=== Data to process ===

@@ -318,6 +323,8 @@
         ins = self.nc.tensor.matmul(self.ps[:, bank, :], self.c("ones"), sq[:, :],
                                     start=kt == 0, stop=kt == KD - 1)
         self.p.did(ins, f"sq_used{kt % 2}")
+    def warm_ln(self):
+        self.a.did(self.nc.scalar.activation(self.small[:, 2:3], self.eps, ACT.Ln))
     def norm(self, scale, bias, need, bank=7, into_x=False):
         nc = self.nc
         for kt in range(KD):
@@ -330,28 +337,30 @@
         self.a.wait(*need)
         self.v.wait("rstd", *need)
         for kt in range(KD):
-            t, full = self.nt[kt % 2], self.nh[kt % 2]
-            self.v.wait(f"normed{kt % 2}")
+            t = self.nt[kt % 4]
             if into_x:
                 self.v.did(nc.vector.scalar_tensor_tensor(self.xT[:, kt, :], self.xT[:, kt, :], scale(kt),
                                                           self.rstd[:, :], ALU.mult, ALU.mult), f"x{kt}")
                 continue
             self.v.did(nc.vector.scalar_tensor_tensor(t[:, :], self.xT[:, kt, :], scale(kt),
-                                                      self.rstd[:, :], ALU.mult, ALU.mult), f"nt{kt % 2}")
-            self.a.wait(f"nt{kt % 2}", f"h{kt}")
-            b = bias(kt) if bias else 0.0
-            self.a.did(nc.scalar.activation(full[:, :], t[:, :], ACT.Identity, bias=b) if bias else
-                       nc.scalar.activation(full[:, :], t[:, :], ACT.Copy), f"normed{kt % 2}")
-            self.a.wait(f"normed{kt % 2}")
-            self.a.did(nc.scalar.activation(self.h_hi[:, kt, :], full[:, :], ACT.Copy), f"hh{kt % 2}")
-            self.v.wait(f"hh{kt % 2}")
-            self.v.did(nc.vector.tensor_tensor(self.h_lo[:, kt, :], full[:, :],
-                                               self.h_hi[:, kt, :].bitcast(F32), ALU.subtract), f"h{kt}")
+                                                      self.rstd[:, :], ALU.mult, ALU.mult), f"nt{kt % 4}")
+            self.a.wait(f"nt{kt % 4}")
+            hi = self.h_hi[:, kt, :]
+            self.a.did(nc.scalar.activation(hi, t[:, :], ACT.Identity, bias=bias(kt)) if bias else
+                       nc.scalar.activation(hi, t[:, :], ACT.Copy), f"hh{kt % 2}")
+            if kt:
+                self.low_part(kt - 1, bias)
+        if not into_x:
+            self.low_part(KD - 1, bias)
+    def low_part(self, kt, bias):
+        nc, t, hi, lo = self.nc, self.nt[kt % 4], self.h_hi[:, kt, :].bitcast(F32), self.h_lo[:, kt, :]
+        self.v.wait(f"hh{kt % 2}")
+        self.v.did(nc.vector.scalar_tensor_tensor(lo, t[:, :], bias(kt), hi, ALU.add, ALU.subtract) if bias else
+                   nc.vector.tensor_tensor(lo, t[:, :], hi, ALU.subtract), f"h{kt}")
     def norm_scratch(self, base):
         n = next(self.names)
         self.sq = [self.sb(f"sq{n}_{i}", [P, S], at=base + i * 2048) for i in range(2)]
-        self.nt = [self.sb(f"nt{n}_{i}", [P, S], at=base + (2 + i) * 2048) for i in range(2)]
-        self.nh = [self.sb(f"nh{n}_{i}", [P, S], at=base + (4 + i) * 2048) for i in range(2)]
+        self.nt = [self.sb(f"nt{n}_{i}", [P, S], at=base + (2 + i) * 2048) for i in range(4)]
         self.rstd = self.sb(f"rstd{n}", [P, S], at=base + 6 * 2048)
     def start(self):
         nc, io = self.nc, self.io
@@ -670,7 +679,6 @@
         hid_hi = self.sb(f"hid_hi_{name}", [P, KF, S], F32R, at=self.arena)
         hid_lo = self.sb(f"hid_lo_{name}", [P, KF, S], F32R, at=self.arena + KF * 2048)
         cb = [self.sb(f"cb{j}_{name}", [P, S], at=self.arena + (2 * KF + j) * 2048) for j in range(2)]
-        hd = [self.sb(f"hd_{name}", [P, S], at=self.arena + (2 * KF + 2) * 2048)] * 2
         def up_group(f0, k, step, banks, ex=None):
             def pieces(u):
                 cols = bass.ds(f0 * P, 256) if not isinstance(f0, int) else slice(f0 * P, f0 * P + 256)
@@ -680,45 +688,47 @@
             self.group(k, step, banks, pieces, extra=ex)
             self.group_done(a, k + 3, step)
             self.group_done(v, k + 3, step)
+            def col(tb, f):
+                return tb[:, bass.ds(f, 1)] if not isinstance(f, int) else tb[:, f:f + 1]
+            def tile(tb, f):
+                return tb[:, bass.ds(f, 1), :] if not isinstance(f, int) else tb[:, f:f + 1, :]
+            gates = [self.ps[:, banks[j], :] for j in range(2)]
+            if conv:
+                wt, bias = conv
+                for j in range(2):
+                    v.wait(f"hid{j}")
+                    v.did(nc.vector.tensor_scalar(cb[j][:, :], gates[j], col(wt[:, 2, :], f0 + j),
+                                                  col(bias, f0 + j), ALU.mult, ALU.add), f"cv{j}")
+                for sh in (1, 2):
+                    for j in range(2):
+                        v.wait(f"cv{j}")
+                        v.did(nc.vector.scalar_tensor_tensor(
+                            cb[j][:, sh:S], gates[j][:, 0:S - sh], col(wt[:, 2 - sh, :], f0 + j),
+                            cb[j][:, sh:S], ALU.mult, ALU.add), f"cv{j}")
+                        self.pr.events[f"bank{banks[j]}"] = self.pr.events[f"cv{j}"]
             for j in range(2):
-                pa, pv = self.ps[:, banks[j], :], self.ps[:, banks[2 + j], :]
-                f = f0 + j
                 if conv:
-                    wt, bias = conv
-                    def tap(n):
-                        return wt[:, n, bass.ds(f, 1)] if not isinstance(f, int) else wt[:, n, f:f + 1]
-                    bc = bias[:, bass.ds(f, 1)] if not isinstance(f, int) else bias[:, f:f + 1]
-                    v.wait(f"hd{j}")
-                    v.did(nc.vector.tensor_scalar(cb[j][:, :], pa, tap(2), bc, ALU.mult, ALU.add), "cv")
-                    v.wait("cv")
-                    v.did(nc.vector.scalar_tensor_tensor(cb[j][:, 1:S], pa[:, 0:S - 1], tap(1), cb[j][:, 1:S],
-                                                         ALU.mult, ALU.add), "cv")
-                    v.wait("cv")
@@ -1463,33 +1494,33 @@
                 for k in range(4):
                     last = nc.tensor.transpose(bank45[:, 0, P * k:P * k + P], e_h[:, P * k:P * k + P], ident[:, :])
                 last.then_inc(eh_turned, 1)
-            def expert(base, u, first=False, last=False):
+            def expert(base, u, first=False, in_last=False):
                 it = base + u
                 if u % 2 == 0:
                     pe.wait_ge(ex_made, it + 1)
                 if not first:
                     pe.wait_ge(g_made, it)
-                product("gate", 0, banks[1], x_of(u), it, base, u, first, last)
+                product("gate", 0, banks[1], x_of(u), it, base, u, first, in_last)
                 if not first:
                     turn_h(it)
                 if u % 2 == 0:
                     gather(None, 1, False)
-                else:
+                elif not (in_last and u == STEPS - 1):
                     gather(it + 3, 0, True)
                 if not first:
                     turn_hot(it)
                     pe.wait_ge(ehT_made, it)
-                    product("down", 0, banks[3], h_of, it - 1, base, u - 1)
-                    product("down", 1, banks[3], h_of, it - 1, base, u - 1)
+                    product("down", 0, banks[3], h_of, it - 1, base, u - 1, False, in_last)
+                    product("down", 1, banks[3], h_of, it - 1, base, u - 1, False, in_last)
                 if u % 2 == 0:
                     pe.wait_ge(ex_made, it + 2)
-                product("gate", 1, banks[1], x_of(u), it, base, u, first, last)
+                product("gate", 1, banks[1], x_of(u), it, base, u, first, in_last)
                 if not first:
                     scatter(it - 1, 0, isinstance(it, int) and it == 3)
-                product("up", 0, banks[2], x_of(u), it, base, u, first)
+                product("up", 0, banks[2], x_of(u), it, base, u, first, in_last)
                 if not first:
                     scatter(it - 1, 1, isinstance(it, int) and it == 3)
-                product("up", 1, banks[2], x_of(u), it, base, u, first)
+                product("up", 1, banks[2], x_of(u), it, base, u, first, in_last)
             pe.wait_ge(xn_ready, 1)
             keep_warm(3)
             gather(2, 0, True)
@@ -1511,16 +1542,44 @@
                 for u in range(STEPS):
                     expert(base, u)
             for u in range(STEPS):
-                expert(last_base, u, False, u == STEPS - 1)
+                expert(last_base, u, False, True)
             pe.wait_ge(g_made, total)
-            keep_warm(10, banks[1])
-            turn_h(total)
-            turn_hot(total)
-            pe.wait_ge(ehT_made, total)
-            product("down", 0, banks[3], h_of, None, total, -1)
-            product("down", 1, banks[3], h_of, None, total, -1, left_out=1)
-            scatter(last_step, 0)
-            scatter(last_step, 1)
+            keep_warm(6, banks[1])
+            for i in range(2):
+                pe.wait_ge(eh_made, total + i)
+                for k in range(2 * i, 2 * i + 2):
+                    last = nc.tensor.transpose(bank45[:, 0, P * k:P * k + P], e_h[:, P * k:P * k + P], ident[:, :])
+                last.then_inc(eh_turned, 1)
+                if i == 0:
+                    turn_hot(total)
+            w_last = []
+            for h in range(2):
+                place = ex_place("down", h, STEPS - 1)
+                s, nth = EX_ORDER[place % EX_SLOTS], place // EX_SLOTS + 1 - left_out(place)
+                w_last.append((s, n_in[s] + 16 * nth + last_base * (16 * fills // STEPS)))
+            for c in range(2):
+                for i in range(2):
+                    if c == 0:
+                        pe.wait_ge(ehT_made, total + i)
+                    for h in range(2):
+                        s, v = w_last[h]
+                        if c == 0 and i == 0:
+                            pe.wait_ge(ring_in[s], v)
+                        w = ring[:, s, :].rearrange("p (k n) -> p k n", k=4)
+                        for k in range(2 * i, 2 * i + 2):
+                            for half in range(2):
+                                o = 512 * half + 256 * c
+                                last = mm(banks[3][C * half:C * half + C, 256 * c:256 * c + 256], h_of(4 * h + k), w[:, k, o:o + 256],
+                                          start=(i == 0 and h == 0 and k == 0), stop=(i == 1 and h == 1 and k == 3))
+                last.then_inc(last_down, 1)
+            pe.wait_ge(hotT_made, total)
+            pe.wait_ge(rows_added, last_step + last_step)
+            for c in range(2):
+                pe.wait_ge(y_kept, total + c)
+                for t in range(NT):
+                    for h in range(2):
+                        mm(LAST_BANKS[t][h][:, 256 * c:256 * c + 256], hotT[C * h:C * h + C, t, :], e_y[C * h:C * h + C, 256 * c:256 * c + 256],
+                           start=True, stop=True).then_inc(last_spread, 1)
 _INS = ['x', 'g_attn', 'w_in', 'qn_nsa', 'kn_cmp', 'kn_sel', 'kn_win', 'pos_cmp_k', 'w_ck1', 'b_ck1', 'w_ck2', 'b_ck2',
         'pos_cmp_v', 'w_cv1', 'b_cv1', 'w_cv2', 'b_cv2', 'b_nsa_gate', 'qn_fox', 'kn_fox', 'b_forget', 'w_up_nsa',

===

## Task prompt
Count every line in the listing above where the string "start" occurs, and report the count and nothing more.

## Answer for this exercise
4